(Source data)
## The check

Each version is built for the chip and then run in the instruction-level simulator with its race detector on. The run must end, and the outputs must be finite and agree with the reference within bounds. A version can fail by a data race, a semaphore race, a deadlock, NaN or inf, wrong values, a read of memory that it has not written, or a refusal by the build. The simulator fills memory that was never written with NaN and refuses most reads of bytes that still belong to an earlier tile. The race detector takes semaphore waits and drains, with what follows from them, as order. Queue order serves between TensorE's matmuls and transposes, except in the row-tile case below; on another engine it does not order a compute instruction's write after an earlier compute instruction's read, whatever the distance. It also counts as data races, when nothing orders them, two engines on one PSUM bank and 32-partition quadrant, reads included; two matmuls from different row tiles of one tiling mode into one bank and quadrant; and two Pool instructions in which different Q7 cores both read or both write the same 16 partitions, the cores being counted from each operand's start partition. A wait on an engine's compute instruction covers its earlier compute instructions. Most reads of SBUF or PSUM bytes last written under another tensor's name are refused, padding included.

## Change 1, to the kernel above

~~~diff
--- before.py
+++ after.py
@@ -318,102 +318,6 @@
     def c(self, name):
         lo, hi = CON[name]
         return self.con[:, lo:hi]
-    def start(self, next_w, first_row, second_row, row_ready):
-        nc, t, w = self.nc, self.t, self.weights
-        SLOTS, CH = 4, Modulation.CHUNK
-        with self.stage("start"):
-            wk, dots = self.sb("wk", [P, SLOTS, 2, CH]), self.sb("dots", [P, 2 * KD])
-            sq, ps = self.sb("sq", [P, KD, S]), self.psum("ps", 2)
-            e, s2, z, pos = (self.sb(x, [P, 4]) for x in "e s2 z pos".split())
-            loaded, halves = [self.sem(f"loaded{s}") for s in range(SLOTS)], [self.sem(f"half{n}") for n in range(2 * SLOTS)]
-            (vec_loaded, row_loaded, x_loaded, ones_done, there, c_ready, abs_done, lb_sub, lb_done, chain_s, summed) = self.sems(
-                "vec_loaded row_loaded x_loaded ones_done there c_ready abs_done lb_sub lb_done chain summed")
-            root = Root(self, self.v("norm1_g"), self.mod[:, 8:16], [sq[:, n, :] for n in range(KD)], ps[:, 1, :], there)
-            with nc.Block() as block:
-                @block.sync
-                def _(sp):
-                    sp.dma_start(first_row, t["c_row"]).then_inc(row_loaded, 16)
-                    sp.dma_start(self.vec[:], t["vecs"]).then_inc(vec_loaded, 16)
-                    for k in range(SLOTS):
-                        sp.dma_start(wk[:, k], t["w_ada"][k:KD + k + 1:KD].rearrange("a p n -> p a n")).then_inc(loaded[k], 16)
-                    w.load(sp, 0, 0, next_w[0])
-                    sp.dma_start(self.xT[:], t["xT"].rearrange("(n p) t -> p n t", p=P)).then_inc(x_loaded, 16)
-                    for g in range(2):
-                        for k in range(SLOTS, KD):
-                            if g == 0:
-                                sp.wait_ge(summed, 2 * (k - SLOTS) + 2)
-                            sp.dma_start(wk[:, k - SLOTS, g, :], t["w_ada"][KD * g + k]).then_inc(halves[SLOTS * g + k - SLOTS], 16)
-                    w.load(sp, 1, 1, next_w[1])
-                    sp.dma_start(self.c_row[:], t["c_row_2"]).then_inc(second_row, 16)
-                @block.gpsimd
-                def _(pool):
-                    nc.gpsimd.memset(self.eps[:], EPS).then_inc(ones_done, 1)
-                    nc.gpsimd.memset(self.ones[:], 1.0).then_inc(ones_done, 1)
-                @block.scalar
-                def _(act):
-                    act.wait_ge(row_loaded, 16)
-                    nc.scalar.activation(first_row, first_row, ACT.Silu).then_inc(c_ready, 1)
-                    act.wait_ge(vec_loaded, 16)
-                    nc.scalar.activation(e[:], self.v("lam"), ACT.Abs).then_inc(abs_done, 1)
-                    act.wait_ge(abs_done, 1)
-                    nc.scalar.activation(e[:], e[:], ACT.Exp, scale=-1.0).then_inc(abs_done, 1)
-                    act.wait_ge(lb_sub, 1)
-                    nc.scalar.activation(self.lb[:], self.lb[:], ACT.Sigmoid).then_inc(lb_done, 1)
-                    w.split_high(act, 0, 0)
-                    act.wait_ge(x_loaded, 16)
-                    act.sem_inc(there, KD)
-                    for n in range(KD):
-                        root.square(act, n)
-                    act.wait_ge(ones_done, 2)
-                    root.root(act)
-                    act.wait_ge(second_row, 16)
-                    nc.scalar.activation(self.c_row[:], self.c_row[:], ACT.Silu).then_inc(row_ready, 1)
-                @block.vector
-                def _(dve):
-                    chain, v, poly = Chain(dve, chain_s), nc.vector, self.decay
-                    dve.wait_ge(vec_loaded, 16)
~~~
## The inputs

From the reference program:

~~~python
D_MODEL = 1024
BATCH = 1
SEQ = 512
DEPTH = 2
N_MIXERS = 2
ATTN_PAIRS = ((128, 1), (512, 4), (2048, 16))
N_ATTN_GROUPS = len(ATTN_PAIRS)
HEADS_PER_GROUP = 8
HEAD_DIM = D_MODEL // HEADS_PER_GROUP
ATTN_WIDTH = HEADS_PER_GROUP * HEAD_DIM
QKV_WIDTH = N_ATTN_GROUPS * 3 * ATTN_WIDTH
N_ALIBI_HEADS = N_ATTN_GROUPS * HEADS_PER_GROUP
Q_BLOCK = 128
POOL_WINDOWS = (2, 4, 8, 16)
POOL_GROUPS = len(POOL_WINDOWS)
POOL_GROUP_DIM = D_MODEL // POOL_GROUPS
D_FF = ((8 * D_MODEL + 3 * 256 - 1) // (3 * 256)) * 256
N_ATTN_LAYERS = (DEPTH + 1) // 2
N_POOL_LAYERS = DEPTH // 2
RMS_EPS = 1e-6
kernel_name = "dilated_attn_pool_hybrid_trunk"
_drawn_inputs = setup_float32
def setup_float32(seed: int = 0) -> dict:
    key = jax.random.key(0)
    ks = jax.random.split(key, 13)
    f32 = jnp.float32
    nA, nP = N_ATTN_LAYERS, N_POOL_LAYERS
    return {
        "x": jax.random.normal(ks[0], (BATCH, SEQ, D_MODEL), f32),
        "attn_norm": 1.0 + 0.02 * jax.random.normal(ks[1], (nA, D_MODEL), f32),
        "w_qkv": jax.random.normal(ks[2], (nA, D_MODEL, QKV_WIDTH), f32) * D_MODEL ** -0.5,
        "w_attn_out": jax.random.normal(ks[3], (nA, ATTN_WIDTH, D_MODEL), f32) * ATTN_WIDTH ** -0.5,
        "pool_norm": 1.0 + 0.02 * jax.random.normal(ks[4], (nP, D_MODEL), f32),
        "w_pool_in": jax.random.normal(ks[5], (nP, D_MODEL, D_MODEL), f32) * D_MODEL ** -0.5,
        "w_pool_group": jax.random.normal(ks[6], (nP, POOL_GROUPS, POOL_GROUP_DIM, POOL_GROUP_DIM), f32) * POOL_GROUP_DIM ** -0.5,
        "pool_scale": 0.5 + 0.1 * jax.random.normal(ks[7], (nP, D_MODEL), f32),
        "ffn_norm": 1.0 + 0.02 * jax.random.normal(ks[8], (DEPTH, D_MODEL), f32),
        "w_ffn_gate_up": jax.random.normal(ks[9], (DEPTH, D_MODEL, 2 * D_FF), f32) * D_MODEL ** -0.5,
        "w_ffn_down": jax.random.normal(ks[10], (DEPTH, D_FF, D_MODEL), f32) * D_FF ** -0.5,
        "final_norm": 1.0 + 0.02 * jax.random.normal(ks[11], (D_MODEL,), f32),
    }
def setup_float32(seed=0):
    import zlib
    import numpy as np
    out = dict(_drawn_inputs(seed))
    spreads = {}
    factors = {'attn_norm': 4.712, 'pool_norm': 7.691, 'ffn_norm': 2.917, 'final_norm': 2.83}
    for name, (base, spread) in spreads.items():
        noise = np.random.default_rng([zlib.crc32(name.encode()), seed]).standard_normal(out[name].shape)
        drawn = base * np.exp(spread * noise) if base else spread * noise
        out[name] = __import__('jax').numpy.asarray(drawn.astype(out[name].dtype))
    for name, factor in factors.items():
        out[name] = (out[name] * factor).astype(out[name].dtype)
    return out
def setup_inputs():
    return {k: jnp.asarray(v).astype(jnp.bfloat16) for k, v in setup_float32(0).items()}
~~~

▶ **TASK DIRECTIONS**: Of all the entries above, repeat only the lines from the line that has "ks = jax.random.split(key, 13)" to the line that has "ATTN_WIDTH, D_MODEL), f32)", both lines included, exactly.

▶ **ANSWER TO THE PROBLEM**:
    ks = jax.random.split(key, 13)
    f32 = jnp.float32
    nA, nP = N_ATTN_LAYERS, N_POOL_LAYERS
    return {
        "x": jax.random.normal(ks[0], (BATCH, SEQ, D_MODEL), f32),
        "attn_norm": 1.0 + 0.02 * jax.random.normal(ks[1], (nA, D_MODEL), f32),
        "w_qkv": jax.random.normal(ks[2], (nA, D_MODEL, QKV_WIDTH), f32) * D_MODEL ** -0.5,
        "w_attn_out": jax.random.normal(ks[3], (nA, ATTN_WIDTH, D_MODEL), f32) * ATTN_WIDTH ** -0.5,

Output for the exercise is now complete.